(PROBLEM DESCRIPTION):
Produce a copy of every line in the records that holds the string "reference".

[Records from a collection]
= = =

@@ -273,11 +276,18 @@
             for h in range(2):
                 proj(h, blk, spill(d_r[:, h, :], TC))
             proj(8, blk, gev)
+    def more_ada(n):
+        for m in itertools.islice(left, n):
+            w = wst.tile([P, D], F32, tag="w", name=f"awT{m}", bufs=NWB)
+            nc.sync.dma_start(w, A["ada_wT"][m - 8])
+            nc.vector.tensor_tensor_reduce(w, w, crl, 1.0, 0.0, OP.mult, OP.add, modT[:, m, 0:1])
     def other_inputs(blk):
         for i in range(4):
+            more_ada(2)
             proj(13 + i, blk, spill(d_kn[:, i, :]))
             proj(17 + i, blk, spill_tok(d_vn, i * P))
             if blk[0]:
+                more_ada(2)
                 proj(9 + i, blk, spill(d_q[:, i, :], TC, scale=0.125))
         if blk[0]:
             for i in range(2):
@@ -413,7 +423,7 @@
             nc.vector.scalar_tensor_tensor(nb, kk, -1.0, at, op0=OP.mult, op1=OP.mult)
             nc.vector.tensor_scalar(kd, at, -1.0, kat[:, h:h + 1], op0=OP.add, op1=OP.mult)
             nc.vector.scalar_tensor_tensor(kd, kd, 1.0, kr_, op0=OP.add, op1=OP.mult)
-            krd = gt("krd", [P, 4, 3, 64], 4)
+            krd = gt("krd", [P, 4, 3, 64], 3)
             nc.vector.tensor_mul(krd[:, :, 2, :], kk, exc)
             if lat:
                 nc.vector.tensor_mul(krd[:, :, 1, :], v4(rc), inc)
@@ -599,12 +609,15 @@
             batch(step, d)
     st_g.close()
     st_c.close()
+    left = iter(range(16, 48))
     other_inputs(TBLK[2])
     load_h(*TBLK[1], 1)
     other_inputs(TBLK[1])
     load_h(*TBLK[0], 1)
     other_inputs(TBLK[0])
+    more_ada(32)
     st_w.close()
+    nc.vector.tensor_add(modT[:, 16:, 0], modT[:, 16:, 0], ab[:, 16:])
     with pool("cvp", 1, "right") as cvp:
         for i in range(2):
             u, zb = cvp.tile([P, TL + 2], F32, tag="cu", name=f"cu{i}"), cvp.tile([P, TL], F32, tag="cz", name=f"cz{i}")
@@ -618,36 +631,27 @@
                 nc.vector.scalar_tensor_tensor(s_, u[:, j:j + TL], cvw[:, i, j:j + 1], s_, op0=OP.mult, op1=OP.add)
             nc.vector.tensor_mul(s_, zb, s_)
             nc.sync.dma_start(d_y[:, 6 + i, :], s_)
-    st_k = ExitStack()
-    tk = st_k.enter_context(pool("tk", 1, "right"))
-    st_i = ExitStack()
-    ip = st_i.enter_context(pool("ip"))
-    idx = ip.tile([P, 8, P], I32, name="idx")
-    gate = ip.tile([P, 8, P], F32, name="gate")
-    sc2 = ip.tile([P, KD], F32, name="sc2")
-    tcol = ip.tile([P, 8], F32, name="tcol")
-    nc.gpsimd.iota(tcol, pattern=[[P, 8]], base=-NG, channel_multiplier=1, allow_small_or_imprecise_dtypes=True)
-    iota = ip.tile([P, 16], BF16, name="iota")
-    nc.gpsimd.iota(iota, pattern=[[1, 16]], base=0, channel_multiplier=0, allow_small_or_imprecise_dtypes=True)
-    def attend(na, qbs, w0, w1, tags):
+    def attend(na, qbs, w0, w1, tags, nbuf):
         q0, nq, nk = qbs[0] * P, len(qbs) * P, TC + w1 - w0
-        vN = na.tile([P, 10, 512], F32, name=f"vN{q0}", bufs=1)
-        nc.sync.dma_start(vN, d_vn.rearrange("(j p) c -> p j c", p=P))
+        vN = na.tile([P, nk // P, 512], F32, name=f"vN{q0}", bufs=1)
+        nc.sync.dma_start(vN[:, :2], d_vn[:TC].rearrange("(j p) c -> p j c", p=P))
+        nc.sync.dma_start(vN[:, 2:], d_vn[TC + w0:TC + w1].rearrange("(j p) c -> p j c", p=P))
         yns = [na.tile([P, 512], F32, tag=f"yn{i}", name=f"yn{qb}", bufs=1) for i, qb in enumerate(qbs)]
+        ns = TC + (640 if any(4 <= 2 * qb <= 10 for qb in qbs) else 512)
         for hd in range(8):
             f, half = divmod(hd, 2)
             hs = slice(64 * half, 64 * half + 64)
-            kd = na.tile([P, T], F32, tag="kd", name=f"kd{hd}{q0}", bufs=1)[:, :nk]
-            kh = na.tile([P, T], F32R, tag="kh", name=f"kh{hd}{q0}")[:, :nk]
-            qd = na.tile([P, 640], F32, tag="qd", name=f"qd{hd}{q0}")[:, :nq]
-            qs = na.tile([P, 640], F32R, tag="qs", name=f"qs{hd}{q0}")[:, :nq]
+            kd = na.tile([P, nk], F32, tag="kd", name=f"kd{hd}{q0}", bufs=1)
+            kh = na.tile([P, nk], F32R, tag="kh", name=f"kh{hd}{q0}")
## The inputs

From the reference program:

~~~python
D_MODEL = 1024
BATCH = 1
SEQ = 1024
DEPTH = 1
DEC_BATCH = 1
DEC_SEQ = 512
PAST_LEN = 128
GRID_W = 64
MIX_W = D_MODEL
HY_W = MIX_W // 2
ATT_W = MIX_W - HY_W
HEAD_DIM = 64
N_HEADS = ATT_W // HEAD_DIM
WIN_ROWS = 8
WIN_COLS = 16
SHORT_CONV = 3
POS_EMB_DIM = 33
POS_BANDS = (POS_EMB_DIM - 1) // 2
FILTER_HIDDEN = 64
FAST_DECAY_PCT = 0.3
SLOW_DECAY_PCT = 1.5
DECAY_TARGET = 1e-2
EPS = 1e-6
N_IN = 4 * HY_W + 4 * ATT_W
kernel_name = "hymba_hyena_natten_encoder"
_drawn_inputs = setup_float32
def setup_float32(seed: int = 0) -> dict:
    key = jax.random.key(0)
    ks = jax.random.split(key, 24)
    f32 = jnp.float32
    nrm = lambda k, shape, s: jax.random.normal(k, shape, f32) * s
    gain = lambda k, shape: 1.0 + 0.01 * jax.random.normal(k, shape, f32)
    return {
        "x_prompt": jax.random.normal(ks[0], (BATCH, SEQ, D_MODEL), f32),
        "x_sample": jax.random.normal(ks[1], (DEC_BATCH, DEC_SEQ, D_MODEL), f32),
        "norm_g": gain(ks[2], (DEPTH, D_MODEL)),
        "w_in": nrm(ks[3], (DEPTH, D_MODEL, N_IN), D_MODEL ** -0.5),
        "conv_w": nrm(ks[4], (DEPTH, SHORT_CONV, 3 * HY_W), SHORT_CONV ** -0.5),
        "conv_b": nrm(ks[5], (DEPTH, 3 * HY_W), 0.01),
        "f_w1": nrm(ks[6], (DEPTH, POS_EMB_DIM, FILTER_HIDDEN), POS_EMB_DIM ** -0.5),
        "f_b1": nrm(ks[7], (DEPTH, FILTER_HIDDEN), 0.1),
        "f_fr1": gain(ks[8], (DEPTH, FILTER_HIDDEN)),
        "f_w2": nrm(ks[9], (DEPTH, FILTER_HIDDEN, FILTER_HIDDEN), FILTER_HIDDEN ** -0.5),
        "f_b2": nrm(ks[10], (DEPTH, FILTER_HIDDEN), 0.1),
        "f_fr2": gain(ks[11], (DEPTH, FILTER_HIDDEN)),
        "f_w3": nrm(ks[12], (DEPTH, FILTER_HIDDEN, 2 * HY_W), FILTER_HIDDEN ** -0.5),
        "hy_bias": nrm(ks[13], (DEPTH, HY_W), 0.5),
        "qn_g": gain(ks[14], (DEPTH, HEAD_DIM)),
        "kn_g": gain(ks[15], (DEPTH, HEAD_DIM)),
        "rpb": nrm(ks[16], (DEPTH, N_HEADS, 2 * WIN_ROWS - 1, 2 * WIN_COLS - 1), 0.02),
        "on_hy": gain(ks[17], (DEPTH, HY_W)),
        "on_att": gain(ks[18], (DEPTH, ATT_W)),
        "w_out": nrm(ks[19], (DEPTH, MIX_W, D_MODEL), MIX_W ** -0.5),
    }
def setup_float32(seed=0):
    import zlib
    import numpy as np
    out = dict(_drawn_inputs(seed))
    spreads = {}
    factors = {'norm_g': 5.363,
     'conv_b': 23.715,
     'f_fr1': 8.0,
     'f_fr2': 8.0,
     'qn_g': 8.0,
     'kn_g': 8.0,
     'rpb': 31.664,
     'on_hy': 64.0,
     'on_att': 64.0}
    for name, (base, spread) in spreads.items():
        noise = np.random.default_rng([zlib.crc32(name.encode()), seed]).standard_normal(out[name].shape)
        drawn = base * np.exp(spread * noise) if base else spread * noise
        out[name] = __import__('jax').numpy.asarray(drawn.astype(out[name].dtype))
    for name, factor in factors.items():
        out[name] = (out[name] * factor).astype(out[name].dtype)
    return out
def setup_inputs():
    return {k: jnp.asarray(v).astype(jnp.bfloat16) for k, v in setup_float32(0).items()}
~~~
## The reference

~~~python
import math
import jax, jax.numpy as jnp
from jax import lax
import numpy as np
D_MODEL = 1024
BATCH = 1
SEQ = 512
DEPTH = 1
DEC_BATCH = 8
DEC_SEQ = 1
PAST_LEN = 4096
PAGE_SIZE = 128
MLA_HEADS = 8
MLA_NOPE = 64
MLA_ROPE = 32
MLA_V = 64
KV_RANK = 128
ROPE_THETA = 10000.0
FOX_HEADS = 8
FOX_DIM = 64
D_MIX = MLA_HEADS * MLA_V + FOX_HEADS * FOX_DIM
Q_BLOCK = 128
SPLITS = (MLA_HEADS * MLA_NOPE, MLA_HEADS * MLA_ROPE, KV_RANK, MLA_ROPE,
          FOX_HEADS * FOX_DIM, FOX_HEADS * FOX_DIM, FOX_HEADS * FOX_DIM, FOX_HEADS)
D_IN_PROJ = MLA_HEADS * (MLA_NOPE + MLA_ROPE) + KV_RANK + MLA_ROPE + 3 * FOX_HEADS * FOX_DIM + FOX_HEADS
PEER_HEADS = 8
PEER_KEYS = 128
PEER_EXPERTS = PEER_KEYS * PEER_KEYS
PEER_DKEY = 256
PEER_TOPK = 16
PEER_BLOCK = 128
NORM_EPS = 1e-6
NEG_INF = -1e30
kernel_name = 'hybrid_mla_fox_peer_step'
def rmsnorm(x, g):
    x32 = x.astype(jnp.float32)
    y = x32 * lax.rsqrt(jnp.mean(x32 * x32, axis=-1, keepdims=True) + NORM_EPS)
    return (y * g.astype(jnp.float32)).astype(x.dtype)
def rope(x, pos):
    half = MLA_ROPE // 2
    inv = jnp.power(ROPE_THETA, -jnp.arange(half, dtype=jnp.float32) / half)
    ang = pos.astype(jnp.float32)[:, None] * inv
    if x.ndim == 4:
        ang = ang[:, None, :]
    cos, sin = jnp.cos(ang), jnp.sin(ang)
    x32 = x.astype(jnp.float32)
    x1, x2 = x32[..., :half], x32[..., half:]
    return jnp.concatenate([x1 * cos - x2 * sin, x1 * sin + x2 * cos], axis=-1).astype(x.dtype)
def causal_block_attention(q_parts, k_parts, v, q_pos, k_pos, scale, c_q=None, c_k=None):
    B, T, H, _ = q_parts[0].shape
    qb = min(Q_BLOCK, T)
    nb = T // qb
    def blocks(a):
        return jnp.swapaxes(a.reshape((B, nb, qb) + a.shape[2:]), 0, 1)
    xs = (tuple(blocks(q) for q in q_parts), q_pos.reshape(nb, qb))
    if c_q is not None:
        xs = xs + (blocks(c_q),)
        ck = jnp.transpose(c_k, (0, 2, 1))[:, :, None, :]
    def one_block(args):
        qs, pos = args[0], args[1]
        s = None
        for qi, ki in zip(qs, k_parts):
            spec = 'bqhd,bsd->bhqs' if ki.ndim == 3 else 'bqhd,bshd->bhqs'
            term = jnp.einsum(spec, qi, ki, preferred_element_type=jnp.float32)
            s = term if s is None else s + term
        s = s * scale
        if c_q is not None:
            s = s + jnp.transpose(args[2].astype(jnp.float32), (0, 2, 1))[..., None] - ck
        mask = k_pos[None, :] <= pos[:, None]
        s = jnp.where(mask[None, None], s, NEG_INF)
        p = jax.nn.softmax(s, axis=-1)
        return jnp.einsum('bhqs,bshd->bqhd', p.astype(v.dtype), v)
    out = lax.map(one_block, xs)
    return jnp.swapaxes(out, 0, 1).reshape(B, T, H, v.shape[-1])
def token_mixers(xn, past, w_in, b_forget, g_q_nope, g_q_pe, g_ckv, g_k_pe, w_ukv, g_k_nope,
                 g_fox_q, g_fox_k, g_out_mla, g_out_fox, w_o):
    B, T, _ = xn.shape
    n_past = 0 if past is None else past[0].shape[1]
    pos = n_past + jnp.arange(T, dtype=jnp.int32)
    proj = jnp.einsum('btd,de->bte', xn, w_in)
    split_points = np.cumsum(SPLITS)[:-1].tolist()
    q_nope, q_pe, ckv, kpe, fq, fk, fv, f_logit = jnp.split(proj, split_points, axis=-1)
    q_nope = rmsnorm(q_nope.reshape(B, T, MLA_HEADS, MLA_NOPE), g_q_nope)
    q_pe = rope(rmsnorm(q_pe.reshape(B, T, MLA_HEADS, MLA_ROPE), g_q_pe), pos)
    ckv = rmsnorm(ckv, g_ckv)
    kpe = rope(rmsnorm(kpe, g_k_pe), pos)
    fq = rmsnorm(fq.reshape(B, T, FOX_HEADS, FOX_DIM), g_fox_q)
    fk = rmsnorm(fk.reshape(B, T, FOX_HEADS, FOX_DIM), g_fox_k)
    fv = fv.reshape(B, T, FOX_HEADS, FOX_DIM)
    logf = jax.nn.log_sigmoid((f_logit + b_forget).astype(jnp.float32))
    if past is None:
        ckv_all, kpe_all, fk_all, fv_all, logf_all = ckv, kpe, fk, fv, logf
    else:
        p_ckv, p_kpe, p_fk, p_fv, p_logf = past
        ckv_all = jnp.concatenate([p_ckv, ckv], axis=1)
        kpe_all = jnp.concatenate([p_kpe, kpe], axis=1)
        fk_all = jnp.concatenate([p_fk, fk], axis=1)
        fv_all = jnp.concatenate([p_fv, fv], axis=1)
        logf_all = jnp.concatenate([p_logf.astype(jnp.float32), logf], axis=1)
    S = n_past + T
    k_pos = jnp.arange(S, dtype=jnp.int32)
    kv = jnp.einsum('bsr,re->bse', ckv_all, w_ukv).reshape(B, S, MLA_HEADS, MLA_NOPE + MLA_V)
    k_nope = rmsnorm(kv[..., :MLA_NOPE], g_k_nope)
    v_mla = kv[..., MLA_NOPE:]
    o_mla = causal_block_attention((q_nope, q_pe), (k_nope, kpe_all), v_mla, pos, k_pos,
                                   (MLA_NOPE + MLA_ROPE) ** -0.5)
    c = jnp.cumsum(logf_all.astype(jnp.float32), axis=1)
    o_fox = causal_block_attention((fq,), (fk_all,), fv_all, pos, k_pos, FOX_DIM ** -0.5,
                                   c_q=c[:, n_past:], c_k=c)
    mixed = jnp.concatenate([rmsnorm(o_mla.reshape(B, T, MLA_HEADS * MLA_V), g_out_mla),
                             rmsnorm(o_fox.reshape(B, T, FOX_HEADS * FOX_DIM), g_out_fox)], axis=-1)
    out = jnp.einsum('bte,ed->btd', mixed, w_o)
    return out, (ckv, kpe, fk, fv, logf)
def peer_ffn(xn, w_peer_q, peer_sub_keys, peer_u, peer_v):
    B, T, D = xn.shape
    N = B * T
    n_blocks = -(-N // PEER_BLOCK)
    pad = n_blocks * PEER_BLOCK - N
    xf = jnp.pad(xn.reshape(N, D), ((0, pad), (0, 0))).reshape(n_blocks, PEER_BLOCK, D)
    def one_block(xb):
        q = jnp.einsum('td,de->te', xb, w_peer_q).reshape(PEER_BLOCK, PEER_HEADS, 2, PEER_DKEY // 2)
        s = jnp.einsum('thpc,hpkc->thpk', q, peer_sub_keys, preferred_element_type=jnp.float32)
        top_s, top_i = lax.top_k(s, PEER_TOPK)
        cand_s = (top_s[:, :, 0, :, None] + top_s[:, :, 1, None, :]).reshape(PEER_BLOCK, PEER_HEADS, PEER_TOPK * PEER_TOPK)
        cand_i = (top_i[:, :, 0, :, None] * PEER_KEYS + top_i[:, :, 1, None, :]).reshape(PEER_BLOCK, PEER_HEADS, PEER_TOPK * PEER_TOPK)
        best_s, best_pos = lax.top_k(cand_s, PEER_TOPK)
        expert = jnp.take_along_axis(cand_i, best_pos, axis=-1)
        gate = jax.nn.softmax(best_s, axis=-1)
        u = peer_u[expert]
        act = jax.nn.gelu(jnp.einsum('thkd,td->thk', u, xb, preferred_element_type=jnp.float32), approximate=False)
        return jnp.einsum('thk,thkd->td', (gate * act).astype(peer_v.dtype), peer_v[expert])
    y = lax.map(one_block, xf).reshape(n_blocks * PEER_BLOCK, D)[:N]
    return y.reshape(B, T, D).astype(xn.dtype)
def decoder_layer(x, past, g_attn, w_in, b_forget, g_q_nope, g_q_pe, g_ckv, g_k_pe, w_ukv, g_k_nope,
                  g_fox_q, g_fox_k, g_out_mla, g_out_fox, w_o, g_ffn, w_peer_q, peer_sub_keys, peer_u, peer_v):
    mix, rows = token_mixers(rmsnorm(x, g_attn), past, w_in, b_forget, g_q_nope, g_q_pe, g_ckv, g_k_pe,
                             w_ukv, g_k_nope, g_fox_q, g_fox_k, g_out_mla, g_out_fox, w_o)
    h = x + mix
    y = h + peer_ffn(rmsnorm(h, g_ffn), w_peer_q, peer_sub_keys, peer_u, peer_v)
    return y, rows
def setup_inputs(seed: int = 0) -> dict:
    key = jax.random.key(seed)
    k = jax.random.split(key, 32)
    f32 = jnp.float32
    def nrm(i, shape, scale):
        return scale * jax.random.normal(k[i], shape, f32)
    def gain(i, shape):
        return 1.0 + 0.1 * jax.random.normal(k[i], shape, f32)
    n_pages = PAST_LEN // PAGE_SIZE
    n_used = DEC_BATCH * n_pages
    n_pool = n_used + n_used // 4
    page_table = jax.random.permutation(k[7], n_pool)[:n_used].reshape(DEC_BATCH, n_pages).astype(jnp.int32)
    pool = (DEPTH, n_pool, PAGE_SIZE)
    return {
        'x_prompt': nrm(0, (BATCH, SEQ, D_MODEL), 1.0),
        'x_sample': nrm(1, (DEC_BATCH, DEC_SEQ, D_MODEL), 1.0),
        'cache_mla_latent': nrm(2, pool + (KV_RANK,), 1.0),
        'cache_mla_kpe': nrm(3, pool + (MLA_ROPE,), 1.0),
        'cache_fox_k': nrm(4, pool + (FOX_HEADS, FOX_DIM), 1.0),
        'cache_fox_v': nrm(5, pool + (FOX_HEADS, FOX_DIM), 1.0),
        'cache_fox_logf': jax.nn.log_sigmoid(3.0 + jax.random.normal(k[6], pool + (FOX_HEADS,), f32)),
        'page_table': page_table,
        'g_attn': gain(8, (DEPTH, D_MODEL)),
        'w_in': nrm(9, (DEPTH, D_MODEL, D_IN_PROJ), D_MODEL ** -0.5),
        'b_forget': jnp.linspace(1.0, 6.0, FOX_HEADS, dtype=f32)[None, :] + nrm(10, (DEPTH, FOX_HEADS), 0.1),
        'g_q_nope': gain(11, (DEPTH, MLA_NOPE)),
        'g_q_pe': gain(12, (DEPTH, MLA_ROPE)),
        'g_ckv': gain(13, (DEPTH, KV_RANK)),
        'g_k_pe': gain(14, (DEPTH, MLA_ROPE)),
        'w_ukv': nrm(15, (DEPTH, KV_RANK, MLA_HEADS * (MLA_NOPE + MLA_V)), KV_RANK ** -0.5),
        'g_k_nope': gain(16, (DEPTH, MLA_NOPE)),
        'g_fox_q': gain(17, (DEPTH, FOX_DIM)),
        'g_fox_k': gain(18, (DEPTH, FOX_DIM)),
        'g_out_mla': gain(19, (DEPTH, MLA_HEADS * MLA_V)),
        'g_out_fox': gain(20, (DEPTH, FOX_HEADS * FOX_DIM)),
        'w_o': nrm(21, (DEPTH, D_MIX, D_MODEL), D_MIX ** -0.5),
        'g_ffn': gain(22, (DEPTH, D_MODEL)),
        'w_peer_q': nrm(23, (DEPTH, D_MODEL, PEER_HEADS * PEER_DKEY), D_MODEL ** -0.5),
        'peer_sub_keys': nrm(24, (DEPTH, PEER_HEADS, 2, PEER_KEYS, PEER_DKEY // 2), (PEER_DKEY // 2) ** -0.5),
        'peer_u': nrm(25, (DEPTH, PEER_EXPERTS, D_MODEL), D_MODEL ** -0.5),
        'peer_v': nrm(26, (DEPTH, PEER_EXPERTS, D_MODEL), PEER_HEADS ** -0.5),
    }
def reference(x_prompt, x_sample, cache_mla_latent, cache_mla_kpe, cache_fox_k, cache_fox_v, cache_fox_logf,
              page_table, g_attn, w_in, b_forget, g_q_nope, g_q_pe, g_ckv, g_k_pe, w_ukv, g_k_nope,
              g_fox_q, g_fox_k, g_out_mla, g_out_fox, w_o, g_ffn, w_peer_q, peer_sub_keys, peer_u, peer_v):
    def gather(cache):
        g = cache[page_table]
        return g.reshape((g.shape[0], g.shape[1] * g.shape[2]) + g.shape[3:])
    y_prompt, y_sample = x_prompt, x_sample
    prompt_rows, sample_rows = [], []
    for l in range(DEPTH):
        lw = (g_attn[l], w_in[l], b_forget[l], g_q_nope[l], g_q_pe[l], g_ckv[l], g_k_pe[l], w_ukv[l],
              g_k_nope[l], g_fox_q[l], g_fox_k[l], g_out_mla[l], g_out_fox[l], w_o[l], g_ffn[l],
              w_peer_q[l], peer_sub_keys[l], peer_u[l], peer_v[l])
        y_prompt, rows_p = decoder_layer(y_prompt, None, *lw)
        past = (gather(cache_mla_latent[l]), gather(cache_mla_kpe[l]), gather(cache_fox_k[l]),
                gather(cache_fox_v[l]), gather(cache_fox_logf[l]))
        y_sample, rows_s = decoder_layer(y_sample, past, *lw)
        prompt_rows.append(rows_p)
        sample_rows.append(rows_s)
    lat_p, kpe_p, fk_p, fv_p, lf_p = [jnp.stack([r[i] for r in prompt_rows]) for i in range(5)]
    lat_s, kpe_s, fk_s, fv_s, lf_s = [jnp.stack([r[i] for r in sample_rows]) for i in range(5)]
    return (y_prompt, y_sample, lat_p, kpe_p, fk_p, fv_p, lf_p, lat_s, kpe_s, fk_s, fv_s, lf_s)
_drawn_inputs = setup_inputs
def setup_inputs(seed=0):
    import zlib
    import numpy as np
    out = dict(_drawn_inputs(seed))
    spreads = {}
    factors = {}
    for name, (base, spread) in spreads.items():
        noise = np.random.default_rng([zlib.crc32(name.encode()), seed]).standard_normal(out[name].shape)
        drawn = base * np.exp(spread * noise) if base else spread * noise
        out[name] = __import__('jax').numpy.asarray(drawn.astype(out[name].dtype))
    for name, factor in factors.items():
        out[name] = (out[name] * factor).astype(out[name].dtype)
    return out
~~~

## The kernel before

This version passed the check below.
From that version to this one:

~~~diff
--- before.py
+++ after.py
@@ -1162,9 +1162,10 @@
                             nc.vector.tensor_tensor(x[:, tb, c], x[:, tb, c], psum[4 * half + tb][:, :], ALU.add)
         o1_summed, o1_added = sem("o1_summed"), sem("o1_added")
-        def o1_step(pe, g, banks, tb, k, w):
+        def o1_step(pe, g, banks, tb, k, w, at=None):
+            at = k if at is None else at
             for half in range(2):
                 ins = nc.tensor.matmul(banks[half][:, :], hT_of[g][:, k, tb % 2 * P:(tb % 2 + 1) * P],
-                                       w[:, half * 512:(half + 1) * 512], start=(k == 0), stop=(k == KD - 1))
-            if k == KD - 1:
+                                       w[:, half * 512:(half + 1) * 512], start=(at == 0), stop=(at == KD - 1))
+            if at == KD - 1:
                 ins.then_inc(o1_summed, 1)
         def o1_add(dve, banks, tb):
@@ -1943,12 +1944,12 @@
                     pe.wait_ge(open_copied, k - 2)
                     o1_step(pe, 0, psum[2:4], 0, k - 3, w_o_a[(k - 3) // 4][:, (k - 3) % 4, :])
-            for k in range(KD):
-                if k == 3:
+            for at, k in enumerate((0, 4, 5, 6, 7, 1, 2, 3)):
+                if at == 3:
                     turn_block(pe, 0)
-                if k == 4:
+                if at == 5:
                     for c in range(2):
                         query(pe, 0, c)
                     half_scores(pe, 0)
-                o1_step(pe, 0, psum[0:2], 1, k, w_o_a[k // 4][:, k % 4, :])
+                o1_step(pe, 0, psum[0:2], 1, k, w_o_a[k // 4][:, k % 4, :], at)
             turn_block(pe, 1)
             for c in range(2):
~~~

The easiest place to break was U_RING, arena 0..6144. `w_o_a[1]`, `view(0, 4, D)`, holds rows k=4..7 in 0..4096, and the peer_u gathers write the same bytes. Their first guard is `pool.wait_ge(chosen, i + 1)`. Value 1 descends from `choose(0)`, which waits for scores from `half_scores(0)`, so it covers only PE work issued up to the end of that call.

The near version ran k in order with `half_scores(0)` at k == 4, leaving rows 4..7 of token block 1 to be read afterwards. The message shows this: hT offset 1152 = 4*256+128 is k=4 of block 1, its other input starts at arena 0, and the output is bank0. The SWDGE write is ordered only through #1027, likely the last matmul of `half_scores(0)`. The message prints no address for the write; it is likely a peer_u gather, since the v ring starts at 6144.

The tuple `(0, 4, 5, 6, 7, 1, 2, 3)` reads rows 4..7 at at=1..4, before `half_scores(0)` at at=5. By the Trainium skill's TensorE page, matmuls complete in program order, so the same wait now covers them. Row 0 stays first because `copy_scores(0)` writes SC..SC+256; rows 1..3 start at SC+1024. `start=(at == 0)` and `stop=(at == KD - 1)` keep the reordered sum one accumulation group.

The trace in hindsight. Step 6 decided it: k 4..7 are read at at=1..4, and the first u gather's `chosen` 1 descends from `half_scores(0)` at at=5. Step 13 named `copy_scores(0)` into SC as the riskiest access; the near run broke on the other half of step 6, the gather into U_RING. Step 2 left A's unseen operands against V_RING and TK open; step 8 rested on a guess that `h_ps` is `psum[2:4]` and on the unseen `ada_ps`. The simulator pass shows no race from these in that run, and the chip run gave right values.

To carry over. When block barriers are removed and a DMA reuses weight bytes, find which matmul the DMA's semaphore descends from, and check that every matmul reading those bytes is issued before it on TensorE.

= = =

(ANSWER):
From the reference program:
## The reference
def reference(x_prompt, x_sample, cache_mla_latent, cache_mla_kpe, cache_fox_k, cache_fox_v, cache_fox_logf,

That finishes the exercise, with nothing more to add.